The answer should be a number alone: the count of lines in the listing below that include "packets".

EXTRACTED ENTRIES section start

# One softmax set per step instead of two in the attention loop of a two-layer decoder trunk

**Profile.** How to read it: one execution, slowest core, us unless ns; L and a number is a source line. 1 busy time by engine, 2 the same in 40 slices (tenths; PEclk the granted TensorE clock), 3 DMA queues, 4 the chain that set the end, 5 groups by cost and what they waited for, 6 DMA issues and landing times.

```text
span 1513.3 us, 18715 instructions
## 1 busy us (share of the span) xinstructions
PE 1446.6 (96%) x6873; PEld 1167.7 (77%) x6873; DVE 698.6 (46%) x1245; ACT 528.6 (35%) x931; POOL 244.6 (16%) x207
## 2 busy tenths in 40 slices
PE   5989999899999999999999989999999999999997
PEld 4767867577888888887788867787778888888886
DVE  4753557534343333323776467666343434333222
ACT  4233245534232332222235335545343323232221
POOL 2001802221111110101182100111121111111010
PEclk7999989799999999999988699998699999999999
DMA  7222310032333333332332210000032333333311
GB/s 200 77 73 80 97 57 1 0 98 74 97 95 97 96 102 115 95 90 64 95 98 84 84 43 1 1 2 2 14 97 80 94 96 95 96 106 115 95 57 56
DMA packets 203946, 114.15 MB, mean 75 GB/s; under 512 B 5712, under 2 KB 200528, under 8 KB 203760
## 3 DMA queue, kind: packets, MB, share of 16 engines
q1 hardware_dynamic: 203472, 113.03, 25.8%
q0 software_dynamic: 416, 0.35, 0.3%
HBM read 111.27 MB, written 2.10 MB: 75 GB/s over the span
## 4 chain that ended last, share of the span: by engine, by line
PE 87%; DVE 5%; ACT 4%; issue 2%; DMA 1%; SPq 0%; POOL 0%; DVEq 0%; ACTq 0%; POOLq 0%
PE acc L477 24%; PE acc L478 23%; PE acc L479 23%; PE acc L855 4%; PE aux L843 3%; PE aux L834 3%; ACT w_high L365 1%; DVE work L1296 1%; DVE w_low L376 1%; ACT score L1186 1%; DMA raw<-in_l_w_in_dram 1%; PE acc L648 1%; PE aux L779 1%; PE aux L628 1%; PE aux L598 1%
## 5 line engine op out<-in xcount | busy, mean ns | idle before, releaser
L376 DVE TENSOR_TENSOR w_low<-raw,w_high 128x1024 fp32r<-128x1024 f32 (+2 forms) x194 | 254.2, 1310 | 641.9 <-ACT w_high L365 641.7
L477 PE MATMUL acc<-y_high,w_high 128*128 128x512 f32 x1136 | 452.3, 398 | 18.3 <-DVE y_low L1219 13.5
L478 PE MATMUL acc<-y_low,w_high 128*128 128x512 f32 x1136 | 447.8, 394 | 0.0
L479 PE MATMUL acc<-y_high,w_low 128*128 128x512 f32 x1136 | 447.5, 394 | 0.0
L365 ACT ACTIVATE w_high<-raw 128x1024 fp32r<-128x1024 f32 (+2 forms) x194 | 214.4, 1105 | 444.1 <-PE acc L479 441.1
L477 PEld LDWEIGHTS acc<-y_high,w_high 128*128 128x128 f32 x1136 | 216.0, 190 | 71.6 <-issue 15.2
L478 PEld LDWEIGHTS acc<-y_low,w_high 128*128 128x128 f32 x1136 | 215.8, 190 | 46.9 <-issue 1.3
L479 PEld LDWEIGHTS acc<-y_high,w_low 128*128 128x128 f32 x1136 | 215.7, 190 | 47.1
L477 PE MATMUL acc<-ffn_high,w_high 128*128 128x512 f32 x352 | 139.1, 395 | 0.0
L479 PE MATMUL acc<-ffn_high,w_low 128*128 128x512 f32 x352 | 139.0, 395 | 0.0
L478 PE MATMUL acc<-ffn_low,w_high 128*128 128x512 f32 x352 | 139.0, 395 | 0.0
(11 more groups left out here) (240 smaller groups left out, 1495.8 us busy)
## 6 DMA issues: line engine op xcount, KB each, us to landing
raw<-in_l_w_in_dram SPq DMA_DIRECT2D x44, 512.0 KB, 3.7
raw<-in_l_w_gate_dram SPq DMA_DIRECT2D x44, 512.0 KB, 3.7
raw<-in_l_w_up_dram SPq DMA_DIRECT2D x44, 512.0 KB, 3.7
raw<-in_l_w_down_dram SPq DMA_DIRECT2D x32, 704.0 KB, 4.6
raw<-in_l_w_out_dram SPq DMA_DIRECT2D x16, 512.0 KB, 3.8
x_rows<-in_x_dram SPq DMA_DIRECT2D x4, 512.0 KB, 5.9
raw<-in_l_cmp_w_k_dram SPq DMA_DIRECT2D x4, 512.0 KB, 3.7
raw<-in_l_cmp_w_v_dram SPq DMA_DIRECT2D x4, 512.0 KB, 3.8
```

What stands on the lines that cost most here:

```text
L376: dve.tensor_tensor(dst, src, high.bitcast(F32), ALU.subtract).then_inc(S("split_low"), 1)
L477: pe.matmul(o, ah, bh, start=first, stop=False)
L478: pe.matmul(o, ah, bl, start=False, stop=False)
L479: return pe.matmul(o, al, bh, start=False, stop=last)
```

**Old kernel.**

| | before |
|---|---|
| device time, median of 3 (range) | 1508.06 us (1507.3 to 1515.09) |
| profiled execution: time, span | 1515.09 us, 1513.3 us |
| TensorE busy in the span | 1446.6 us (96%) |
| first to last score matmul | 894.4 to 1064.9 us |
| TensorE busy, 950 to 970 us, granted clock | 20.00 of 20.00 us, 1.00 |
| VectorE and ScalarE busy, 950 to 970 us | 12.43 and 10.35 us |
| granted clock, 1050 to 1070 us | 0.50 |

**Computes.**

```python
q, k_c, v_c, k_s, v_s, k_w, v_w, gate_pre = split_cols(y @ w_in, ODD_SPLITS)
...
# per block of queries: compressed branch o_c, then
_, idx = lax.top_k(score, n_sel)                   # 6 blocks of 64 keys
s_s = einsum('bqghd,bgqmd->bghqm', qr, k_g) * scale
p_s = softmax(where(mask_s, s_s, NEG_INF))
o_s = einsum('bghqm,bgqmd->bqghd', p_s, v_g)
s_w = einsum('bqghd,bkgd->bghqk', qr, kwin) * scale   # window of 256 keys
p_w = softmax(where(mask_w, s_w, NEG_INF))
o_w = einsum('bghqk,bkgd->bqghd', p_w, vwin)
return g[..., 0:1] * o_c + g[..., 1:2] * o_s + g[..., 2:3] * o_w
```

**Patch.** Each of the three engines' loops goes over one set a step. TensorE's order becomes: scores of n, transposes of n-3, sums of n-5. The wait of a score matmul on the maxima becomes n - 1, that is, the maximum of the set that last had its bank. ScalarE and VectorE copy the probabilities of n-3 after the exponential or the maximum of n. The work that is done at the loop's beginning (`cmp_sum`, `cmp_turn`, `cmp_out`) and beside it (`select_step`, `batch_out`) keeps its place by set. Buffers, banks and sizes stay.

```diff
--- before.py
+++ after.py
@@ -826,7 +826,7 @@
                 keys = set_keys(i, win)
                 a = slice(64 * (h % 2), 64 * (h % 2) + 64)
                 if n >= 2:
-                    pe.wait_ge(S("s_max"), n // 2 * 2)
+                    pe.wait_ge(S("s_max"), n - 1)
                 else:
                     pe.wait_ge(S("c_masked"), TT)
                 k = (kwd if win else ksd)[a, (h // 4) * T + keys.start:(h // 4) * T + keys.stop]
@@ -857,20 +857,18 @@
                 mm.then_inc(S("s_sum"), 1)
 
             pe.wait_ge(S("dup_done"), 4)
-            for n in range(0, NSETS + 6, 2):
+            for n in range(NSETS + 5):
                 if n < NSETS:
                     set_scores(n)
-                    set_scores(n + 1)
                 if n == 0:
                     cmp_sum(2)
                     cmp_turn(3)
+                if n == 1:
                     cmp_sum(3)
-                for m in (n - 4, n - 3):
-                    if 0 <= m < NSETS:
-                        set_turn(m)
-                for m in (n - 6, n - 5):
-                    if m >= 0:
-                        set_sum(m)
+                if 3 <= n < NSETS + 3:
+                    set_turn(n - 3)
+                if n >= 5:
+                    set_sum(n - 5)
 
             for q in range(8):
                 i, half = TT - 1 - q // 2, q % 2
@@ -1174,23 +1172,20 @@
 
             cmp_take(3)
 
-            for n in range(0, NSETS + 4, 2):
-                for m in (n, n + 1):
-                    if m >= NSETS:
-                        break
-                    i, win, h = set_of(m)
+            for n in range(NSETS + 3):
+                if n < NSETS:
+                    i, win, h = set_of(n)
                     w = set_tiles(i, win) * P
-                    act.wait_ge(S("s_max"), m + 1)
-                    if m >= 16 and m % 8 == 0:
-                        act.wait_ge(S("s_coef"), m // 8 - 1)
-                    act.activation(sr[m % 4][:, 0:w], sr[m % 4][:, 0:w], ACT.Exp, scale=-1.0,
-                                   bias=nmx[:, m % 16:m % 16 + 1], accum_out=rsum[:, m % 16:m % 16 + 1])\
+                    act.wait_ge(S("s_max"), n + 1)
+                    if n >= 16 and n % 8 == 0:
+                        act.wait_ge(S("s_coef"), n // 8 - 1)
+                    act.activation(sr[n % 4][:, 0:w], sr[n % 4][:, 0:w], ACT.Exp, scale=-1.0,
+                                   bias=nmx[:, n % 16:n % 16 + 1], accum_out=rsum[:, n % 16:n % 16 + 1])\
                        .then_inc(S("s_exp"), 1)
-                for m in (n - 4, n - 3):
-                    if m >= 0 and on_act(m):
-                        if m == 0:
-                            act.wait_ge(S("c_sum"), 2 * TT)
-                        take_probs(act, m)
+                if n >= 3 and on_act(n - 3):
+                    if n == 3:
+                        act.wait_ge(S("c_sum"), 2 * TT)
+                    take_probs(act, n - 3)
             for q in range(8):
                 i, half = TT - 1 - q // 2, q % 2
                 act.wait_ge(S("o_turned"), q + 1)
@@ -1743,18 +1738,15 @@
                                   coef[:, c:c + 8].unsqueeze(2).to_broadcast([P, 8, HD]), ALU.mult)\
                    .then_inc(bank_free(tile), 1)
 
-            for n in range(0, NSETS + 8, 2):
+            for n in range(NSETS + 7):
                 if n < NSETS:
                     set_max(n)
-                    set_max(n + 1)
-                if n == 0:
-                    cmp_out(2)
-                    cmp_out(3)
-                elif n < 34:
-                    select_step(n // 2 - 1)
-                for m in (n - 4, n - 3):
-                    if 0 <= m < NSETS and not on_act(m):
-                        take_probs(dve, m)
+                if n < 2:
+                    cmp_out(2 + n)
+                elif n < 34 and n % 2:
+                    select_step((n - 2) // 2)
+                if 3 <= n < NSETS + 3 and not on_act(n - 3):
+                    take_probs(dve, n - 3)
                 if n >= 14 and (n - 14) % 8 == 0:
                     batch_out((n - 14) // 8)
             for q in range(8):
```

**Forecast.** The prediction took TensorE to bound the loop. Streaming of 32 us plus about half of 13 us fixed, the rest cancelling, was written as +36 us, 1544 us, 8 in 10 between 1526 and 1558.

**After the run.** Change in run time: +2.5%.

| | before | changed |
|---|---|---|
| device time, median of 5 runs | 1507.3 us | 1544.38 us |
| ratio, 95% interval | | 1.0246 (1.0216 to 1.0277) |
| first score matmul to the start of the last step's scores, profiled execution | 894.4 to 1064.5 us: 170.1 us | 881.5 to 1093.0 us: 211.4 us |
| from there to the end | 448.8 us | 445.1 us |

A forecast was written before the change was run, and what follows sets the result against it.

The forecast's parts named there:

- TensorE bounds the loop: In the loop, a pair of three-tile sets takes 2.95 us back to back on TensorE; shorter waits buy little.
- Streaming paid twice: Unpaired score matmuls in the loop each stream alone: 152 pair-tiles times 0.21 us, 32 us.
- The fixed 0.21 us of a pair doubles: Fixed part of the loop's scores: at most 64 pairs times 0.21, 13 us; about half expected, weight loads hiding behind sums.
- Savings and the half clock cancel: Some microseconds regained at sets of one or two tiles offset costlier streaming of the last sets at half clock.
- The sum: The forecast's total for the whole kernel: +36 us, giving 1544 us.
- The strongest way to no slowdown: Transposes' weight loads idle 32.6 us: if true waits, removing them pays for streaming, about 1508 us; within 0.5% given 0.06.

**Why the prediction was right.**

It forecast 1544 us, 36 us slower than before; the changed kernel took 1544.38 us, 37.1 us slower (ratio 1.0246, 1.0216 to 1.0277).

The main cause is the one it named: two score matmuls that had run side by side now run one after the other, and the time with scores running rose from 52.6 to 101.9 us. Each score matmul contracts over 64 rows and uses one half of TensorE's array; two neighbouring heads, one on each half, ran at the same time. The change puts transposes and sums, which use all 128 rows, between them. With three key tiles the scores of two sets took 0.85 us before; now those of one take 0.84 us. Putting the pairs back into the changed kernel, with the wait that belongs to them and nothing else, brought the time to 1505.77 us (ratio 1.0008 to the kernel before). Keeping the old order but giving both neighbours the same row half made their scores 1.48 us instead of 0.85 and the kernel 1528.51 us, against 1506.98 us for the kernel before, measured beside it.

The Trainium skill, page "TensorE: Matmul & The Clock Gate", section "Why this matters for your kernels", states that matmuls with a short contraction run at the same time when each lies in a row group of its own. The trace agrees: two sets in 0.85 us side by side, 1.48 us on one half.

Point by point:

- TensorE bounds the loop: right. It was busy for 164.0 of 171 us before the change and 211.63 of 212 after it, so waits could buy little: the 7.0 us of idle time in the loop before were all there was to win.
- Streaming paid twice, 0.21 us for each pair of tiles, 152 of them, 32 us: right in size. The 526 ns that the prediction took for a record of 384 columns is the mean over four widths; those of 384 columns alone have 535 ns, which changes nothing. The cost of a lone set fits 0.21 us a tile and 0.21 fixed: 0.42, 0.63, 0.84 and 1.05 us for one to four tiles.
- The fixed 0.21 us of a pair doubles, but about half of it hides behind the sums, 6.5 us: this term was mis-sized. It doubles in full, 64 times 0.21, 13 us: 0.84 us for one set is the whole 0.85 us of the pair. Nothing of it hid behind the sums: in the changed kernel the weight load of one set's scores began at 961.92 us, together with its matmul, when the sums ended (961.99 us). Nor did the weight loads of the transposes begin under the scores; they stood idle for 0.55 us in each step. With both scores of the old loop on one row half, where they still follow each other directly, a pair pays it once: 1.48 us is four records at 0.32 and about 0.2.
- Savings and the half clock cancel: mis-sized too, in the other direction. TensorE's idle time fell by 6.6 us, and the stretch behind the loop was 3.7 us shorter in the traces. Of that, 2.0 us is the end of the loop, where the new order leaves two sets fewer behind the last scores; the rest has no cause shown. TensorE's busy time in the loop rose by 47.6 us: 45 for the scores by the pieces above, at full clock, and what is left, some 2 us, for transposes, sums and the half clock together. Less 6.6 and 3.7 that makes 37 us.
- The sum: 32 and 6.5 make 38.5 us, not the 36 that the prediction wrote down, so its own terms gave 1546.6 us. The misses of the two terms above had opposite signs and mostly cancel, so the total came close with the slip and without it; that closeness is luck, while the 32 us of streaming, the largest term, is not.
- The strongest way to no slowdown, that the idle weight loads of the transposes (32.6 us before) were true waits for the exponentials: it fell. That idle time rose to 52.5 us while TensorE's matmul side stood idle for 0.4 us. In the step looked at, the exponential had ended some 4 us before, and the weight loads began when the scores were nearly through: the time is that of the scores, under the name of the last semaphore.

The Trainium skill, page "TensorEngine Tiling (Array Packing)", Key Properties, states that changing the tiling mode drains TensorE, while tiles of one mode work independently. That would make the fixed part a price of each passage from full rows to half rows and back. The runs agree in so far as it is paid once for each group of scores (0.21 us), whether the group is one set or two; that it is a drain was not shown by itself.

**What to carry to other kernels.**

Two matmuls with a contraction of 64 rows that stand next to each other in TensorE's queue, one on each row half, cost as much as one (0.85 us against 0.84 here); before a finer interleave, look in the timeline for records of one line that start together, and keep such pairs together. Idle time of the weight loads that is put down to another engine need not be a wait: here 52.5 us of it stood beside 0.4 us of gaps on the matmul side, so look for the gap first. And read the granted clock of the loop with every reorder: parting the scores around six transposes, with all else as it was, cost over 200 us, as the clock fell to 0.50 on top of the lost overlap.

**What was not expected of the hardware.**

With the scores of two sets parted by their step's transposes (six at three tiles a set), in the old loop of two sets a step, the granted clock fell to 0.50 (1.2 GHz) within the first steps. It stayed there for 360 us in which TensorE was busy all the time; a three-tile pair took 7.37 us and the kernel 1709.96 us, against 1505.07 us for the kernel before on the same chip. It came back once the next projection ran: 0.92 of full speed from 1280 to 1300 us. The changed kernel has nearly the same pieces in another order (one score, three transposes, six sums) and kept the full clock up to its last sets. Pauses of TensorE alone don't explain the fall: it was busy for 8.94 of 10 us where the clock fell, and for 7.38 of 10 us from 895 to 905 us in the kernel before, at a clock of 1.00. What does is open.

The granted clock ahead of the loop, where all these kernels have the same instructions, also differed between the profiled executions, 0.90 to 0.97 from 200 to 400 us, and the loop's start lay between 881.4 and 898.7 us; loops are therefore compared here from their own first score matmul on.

EXTRACTED ENTRIES section end

*OUTPUT BELOW*
2